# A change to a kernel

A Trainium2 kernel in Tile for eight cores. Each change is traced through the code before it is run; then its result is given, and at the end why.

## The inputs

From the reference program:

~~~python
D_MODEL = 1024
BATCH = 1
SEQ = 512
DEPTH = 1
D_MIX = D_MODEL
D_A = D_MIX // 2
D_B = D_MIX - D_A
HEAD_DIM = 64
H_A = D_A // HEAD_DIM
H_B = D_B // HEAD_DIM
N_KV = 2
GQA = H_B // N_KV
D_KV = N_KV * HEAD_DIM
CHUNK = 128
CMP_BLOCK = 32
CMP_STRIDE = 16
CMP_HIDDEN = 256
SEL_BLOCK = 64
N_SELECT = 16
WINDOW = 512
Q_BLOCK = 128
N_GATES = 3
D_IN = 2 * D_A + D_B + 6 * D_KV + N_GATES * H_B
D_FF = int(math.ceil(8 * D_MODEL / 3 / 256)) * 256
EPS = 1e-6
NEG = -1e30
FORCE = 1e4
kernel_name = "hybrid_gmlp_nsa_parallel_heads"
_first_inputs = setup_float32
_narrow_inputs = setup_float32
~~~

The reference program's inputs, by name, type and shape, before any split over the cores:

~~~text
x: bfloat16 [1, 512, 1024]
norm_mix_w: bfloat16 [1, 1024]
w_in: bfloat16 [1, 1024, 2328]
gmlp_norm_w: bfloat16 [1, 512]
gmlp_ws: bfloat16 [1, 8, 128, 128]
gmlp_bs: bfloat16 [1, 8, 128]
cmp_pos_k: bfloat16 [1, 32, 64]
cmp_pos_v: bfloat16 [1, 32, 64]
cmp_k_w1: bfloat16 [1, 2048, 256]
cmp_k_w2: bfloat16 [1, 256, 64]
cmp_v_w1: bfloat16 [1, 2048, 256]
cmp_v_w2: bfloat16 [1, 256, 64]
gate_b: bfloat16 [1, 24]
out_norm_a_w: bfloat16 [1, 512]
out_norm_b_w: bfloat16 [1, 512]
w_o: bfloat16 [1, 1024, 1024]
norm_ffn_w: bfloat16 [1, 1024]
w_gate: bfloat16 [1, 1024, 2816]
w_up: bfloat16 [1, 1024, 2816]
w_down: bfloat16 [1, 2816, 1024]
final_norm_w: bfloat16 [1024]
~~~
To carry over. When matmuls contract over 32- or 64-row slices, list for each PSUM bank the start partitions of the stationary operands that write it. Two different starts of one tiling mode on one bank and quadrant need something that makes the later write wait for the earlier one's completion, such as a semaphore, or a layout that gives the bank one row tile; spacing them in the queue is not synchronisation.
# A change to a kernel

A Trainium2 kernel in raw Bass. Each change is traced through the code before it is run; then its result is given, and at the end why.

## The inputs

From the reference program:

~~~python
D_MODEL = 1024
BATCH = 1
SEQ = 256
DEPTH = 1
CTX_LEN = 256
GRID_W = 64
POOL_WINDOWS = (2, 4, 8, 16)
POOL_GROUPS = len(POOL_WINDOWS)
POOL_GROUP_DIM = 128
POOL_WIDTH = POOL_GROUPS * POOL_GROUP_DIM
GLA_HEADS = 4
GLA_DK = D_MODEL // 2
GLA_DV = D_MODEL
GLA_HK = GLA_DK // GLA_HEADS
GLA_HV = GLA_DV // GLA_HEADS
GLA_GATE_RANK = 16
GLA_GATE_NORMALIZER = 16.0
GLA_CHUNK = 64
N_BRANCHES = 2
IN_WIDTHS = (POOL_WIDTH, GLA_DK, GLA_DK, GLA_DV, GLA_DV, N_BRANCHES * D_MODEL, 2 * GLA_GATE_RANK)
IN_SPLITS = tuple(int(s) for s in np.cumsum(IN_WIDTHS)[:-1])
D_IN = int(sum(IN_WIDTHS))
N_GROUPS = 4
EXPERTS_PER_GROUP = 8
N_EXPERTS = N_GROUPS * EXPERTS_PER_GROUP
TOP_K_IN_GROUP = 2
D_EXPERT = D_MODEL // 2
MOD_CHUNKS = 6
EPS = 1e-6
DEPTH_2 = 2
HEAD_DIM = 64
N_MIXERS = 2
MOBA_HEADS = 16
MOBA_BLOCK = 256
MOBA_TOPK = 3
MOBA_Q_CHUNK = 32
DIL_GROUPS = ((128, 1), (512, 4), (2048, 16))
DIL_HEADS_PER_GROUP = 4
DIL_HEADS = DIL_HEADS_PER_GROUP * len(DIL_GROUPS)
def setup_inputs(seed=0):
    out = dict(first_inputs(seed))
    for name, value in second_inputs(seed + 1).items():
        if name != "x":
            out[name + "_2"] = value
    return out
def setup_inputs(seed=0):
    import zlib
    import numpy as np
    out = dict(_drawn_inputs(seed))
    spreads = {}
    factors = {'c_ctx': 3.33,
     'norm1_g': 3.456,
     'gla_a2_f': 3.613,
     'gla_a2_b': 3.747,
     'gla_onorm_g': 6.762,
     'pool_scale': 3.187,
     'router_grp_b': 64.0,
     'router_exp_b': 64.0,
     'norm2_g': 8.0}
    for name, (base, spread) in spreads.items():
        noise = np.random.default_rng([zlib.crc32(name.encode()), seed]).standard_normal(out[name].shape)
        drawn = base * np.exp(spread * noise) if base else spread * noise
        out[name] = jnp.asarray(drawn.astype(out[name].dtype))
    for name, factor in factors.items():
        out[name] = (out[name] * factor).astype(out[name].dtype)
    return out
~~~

========================================================================

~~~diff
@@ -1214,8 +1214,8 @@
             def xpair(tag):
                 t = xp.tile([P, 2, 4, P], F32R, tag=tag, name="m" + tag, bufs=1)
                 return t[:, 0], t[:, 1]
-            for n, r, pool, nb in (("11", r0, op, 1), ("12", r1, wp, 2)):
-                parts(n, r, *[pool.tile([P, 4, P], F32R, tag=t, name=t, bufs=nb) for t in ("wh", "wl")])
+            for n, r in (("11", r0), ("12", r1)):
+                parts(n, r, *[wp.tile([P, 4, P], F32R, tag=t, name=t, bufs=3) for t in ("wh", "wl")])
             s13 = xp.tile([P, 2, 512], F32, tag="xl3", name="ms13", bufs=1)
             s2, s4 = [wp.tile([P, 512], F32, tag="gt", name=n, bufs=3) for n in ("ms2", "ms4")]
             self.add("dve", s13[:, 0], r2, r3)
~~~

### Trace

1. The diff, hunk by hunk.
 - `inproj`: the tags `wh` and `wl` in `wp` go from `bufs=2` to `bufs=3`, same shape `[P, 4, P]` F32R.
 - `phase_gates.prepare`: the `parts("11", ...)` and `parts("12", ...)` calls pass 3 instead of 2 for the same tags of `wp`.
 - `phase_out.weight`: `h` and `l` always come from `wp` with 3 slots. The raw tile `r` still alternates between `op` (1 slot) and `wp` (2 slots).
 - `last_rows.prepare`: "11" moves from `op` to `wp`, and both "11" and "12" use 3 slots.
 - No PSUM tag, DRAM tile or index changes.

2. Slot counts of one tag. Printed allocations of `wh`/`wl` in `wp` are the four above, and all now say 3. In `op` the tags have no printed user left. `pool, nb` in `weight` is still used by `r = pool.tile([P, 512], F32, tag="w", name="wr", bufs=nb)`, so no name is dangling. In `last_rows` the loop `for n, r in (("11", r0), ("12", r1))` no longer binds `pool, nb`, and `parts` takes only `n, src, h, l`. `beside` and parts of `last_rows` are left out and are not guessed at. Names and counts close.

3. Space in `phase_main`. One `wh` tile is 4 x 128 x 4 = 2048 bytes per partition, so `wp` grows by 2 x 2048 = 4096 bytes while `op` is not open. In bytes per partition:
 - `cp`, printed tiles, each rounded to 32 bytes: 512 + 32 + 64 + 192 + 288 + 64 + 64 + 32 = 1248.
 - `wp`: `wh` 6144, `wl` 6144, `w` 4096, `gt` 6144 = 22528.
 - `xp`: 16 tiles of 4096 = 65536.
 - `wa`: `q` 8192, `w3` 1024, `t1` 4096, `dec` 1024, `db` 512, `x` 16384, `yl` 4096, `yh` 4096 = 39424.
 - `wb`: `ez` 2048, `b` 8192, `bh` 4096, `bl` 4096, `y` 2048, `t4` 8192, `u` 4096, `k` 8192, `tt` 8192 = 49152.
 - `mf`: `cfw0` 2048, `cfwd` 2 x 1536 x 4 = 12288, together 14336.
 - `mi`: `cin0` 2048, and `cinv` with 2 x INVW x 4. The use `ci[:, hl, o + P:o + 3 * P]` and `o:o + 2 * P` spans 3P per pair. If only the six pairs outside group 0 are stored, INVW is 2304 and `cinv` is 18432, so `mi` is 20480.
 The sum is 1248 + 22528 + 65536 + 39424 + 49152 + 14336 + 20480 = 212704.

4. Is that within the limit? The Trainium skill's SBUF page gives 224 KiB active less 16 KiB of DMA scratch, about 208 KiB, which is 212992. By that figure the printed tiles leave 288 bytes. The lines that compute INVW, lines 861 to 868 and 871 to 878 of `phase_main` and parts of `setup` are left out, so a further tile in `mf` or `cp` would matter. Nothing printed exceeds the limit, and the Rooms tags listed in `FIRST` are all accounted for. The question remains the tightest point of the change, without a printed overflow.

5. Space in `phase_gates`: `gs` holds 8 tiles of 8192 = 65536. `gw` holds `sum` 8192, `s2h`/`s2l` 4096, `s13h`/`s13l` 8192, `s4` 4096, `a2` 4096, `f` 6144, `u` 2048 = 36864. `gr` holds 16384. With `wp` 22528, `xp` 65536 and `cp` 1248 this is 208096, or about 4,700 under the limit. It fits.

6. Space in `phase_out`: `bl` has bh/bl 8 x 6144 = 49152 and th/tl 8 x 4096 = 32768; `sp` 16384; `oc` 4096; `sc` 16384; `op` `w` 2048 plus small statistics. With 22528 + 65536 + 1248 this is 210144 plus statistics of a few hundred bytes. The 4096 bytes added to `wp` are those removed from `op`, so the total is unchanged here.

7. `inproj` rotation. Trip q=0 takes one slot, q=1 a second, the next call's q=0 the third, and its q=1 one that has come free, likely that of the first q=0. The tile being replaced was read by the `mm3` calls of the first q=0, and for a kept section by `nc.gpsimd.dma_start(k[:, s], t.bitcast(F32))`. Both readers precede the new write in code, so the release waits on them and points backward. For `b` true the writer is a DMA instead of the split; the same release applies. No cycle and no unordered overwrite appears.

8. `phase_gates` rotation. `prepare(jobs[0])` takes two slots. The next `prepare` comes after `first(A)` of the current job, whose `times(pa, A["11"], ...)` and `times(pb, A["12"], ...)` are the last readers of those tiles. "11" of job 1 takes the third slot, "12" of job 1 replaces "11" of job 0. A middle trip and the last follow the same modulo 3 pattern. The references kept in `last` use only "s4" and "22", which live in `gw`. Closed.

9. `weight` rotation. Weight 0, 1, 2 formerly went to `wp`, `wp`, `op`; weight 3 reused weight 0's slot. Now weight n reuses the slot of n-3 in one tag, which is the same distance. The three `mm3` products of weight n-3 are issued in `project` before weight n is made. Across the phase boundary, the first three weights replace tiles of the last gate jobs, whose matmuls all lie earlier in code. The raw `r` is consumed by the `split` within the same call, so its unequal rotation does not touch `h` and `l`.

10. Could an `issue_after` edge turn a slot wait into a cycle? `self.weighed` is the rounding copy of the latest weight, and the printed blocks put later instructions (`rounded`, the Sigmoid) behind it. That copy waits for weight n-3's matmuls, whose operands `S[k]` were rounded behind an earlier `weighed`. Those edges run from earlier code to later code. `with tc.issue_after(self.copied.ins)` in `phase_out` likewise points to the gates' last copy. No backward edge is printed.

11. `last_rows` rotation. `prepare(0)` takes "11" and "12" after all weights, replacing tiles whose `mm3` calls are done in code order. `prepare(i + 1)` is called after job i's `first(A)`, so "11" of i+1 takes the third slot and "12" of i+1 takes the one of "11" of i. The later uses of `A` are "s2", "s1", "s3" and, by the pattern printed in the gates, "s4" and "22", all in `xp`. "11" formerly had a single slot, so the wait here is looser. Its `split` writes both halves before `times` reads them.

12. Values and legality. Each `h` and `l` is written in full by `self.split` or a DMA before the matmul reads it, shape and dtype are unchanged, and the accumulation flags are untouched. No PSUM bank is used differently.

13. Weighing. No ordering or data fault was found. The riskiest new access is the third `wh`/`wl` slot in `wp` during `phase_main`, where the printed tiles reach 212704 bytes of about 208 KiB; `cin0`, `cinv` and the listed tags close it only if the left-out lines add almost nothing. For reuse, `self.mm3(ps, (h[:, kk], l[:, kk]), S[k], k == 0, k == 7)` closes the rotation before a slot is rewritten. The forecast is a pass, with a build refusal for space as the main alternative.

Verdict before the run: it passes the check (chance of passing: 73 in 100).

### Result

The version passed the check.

========================================================================

- [Problem] Look through the entries above and report each line where the string "check" occurs.

- [Answer section]
Verdict before the run: it passes the check (chance of passing: 73 in 100).
The version passed the check.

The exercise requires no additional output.